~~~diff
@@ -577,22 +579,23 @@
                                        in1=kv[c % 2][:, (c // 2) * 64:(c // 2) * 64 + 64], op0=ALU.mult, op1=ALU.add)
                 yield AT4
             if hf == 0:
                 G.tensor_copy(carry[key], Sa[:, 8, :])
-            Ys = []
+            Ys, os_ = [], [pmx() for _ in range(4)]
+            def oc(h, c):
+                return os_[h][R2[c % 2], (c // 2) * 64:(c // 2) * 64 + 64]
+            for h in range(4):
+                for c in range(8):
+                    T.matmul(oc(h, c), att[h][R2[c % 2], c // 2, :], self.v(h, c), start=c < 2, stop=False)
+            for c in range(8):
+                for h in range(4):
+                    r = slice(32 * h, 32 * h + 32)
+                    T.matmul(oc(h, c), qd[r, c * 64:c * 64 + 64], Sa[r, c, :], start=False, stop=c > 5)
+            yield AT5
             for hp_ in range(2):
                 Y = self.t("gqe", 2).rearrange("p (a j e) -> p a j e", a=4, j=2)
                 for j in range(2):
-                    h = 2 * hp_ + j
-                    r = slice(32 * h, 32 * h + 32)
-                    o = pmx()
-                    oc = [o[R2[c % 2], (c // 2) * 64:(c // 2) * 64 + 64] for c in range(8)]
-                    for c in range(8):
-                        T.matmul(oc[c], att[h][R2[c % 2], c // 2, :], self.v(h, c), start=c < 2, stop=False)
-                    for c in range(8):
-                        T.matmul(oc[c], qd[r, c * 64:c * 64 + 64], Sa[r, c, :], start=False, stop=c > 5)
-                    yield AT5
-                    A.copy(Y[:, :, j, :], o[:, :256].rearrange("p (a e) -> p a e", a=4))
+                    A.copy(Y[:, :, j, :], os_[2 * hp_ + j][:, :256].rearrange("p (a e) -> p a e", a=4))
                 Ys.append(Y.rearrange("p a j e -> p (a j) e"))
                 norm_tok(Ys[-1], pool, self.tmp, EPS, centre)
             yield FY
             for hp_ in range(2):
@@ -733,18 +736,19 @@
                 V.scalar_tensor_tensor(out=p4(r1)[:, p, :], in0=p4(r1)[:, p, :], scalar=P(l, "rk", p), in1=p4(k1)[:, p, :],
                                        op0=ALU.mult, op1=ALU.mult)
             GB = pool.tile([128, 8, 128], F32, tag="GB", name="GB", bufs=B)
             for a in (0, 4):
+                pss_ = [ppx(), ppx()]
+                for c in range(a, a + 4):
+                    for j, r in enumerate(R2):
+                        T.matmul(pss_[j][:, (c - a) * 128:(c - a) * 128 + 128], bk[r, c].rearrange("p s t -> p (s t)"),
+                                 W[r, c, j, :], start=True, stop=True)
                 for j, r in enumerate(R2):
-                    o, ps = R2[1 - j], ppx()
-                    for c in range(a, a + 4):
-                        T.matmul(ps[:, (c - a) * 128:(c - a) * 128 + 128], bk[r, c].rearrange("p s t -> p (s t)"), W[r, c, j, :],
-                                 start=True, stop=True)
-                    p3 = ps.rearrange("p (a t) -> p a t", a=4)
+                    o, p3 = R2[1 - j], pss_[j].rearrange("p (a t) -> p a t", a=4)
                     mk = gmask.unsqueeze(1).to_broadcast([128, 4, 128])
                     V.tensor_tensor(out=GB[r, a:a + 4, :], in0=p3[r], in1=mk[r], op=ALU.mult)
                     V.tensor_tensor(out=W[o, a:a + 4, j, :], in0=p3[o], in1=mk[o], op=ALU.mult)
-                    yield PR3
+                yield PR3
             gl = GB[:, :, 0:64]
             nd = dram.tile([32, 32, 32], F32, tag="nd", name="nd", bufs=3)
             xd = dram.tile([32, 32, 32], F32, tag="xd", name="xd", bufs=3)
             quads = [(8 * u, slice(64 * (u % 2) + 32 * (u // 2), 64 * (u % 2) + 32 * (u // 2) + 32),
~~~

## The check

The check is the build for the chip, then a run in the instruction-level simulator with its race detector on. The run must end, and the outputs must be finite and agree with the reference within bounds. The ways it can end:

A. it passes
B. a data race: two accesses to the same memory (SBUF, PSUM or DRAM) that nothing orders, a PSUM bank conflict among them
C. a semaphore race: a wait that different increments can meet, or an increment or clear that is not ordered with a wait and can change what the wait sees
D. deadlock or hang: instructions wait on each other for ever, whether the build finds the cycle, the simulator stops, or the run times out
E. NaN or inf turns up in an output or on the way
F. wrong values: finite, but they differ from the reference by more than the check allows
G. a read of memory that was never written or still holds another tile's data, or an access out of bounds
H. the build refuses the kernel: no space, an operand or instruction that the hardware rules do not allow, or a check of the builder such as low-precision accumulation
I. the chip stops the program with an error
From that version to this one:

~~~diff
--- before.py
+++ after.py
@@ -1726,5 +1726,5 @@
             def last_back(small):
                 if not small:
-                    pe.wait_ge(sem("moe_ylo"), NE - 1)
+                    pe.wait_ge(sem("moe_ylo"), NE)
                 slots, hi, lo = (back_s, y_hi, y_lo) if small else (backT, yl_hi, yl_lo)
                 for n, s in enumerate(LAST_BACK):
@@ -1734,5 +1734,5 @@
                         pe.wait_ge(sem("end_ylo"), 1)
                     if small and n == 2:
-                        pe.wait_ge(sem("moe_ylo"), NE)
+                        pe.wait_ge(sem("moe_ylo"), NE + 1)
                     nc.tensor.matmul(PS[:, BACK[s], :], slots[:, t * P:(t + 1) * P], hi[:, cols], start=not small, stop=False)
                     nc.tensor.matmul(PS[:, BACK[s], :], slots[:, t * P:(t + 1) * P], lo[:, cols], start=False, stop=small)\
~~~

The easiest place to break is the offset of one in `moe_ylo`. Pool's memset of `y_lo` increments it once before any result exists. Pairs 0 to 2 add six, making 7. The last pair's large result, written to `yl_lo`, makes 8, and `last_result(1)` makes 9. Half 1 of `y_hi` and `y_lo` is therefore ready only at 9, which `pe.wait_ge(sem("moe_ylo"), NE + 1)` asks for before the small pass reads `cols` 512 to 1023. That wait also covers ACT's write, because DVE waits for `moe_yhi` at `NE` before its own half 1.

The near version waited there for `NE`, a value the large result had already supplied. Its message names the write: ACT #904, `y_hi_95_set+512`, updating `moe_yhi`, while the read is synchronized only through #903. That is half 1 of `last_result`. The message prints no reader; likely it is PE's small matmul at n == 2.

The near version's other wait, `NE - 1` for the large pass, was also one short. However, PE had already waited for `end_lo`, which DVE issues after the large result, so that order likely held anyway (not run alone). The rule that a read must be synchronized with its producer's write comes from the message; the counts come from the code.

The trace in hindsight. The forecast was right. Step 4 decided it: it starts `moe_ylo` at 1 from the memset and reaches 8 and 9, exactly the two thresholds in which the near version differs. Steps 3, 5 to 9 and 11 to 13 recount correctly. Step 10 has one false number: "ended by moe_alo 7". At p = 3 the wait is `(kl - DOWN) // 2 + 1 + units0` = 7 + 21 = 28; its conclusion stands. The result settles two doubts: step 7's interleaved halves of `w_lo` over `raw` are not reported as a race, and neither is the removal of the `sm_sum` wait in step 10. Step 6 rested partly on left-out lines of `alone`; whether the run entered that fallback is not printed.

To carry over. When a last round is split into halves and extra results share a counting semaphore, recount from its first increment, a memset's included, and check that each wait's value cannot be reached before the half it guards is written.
——————————
**YOUR TASK:**
Above are the entries. Copy exactly the part that opens with the line containing "G. a read of" and closes with the line containing "The near version waited", and no more.

**RESULT OF THE EXERCISE:**
G. a read of memory that was never written or still holds another tile's data, or an access out of bounds
H. the build refuses the kernel: no space, an operand or instruction that the hardware rules do not allow, or a check of the builder such as low-precision accumulation
I. the chip stops the program with an error
From that version to this one:

~~~diff
--- before.py
+++ after.py
@@ -1726,5 +1726,5 @@
             def last_back(small):
                 if not small:
-                    pe.wait_ge(sem("moe_ylo"), NE - 1)
+                    pe.wait_ge(sem("moe_ylo"), NE)
                 slots, hi, lo = (back_s, y_hi, y_lo) if small else (backT, yl_hi, yl_lo)
                 for n, s in enumerate(LAST_BACK):
@@ -1734,5 +1734,5 @@
                         pe.wait_ge(sem("end_ylo"), 1)
                     if small and n == 2:
-                        pe.wait_ge(sem("moe_ylo"), NE)
+                        pe.wait_ge(sem("moe_ylo"), NE + 1)
                     nc.tensor.matmul(PS[:, BACK[s], :], slots[:, t * P:(t + 1) * P], hi[:, cols], start=not small, stop=False)
                     nc.tensor.matmul(PS[:, BACK[s], :], slots[:, t * P:(t + 1) * P], lo[:, cols], start=False, stop=small)\
~~~

The easiest place to break is the offset of one in `moe_ylo`. Pool's memset of `y_lo` increments it once before any result exists. Pairs 0 to 2 add six, making 7. The last pair's large result, written to `yl_lo`, makes 8, and `last_result(1)` makes 9. Half 1 of `y_hi` and `y_lo` is therefore ready only at 9, which `pe.wait_ge(sem("moe_ylo"), NE + 1)` asks for before the small pass reads `cols` 512 to 1023. That wait also covers ACT's write, because DVE waits for `moe_yhi` at `NE` before its own half 1.

The near version waited there for `NE`, a value the large result had already supplied. Its message names the write: ACT #904, `y_hi_95_set+512`, updating `moe_yhi`, while the read is synchronized only through #903. That is half 1 of `last_result`. The message prints no reader; likely it is PE's small matmul at n == 2.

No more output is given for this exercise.